» **What to produce**: Output a verbatim copy of the data, cut off after the line that contains "1:from src.common import banks, gaps, mm".

» **Material for this exercise**:
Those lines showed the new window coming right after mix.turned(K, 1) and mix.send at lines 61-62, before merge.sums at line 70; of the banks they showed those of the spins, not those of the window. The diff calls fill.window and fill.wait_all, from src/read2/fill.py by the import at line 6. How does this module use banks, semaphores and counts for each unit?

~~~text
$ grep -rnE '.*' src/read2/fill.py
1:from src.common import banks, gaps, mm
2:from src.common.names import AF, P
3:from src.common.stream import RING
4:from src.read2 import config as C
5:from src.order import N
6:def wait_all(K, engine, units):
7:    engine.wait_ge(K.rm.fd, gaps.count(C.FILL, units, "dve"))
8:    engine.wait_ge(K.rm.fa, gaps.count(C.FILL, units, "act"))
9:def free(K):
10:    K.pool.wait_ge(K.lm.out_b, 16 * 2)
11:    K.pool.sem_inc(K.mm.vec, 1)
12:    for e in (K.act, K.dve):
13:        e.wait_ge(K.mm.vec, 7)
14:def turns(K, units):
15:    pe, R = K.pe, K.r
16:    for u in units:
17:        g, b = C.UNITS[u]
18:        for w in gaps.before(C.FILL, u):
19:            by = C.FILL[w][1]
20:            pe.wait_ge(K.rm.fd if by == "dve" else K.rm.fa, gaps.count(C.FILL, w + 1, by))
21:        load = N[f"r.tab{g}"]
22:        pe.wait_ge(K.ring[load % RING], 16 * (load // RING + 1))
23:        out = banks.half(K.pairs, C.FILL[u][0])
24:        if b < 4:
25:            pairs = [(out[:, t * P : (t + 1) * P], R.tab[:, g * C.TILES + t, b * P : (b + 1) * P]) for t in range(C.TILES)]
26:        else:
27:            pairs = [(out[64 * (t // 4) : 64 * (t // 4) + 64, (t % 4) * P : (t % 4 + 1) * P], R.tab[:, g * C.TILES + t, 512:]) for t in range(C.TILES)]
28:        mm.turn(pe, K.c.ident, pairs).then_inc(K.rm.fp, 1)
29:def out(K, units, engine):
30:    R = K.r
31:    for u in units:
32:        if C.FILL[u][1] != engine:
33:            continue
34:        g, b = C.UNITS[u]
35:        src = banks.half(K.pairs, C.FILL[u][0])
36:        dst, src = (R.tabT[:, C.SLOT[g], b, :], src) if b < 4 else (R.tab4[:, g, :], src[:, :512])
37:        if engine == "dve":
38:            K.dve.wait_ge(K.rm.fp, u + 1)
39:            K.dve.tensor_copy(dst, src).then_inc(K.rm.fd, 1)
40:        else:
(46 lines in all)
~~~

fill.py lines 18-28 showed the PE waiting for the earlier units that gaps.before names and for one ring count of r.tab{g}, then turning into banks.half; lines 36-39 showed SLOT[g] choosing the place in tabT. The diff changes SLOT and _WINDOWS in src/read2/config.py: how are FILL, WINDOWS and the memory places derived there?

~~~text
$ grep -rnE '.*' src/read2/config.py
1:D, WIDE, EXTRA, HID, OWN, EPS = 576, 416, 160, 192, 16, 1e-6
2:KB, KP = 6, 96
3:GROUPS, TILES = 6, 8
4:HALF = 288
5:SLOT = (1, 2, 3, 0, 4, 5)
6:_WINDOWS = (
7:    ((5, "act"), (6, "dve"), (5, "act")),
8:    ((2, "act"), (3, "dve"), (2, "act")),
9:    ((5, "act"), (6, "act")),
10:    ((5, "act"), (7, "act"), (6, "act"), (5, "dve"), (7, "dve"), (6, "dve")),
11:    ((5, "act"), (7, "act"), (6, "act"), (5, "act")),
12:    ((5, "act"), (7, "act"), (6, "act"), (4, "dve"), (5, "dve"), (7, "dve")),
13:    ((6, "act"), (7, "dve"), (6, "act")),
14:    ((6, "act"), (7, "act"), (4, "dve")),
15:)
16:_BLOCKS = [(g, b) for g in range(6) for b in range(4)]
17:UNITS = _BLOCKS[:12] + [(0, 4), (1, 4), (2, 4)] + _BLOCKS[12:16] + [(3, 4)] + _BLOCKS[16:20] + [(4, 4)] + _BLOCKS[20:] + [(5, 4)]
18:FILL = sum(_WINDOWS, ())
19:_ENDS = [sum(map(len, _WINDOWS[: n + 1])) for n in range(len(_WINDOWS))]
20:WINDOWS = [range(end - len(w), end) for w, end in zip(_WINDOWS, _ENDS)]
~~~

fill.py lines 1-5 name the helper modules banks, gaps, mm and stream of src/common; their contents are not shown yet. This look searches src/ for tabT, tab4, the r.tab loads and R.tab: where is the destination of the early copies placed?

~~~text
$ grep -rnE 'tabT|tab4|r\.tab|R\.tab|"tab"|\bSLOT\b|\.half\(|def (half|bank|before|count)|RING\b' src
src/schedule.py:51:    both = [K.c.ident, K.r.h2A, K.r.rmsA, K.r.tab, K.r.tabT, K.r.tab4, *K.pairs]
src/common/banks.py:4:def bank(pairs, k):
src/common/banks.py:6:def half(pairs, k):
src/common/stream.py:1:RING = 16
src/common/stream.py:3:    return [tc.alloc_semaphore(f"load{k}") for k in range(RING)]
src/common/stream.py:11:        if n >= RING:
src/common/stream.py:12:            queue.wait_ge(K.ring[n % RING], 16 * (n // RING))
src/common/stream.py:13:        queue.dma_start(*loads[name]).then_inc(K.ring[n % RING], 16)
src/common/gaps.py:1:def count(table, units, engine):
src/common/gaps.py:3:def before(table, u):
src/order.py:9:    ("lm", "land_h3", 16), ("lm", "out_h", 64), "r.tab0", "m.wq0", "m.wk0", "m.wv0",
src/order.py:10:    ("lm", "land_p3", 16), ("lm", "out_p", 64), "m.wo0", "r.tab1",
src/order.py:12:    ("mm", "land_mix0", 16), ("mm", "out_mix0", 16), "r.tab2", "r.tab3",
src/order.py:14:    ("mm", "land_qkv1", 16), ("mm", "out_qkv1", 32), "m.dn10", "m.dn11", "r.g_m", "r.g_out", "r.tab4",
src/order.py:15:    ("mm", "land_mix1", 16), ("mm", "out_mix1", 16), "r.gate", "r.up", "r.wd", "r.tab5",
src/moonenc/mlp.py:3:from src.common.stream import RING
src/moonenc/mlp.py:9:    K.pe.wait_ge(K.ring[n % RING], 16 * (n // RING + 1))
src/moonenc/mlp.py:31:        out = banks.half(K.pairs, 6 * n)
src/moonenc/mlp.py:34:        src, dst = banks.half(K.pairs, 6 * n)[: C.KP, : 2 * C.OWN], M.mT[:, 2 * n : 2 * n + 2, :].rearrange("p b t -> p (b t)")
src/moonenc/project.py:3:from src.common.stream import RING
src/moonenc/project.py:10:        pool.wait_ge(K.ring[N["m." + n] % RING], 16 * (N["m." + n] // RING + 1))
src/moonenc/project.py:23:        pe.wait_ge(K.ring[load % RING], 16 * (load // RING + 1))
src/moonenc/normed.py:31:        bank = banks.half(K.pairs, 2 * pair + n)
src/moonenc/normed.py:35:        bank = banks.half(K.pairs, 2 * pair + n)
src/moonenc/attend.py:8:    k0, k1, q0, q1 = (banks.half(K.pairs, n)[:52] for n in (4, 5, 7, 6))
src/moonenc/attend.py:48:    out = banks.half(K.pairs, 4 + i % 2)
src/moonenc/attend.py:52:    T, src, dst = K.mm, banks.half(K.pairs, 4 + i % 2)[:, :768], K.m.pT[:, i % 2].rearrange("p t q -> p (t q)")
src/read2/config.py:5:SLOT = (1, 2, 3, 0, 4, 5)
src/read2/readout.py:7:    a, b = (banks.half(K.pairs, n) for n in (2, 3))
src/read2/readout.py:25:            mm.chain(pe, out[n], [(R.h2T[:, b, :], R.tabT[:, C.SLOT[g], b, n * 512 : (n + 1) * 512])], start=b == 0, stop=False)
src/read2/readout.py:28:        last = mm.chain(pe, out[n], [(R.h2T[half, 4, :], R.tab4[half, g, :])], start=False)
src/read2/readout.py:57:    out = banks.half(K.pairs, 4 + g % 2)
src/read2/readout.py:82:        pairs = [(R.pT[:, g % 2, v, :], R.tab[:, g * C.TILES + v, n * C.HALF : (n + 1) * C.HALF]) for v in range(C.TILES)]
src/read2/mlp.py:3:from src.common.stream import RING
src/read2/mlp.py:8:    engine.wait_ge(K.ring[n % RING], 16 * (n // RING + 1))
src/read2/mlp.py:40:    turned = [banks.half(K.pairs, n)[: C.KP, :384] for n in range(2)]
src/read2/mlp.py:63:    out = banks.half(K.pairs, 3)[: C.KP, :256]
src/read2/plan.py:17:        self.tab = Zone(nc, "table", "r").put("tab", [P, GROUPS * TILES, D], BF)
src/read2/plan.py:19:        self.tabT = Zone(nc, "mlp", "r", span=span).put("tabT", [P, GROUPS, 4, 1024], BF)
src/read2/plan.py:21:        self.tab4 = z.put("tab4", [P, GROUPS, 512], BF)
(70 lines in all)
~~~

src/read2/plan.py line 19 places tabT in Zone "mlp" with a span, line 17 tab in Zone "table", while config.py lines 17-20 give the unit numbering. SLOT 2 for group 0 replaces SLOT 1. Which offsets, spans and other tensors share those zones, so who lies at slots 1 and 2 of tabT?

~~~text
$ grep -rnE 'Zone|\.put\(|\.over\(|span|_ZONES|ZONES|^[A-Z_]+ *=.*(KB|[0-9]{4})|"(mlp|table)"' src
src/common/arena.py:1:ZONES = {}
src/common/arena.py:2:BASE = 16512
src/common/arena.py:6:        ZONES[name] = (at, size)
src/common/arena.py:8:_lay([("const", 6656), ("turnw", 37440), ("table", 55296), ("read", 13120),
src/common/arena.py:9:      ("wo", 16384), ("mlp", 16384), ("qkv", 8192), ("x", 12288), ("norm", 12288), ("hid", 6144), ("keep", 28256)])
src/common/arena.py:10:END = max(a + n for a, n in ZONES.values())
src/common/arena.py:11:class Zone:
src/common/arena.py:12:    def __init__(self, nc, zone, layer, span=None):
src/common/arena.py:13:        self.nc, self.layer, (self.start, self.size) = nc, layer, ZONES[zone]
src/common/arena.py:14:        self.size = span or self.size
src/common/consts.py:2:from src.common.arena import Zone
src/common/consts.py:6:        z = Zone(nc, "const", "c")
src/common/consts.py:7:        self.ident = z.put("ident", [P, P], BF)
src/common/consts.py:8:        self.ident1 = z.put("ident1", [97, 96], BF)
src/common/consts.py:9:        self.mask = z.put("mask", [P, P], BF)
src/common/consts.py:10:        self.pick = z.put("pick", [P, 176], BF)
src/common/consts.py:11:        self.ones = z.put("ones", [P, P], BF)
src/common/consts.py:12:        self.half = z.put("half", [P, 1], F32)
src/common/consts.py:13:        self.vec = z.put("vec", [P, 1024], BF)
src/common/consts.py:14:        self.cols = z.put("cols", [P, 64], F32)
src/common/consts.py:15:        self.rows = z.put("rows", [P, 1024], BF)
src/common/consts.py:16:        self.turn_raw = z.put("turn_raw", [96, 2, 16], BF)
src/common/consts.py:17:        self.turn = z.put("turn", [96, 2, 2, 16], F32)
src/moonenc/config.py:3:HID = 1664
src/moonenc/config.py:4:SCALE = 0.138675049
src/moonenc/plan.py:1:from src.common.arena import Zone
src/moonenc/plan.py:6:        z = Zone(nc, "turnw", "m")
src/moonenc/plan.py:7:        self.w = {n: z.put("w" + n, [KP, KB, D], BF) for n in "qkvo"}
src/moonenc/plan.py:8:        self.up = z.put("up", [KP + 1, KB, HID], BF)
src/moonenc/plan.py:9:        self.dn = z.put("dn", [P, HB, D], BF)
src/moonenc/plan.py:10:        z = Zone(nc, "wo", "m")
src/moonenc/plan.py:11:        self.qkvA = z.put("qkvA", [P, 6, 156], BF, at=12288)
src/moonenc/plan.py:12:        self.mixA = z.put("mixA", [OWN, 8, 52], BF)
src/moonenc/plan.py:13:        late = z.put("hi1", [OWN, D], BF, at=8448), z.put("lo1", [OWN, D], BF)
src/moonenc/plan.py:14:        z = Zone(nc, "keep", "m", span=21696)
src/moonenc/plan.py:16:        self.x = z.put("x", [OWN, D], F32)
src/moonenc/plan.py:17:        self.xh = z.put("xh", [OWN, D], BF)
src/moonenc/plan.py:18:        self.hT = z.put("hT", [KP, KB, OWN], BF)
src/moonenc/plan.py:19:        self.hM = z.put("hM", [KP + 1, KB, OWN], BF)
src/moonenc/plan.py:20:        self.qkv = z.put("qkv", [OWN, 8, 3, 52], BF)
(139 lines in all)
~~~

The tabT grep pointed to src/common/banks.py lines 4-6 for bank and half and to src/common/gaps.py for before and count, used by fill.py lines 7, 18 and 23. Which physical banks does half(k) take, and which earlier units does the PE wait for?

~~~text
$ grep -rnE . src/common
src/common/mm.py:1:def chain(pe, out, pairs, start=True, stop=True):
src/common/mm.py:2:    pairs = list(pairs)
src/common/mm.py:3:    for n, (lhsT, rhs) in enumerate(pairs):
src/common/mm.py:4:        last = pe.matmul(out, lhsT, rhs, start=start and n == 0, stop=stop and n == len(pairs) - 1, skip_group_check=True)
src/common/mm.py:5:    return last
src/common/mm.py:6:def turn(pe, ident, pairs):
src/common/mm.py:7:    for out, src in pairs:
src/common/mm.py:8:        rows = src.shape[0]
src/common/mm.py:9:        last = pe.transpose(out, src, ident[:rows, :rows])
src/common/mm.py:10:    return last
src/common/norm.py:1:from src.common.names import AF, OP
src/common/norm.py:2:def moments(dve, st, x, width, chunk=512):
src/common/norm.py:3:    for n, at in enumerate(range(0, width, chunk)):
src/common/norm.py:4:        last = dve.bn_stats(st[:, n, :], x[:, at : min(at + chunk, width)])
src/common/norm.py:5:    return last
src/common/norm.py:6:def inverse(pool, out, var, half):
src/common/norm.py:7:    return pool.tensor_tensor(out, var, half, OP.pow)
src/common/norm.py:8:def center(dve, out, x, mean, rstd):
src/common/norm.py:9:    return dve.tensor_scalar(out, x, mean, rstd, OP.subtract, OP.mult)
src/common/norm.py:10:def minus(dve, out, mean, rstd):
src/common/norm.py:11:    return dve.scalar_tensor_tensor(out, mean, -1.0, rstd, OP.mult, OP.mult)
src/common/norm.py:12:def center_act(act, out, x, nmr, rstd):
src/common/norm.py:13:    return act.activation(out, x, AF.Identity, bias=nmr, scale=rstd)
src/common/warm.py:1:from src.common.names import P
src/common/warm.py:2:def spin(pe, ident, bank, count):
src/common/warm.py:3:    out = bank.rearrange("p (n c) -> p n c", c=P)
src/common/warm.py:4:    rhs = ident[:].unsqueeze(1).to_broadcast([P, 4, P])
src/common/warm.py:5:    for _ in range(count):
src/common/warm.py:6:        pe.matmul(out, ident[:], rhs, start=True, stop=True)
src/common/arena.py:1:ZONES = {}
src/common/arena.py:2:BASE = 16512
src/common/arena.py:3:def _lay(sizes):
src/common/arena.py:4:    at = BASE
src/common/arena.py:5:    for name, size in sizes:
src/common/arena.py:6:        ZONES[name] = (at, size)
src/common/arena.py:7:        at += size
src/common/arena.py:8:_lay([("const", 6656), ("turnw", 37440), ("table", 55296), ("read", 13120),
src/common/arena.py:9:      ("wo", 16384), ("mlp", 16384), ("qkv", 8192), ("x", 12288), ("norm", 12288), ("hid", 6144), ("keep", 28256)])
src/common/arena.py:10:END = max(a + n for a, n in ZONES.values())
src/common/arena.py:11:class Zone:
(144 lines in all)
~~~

» **Task response**:
Those lines showed the new window coming right after mix.turned(K, 1) and mix.send at lines 61-62, before merge.sums at line 70; of the banks they showed those of the spins, not those of the window. The diff calls fill.window and fill.wait_all, from src/read2/fill.py by the import at line 6. How does this module use banks, semaphores and counts for each unit?

~~~text
$ grep -rnE '.*' src/read2/fill.py
1:from src.common import banks, gaps, mm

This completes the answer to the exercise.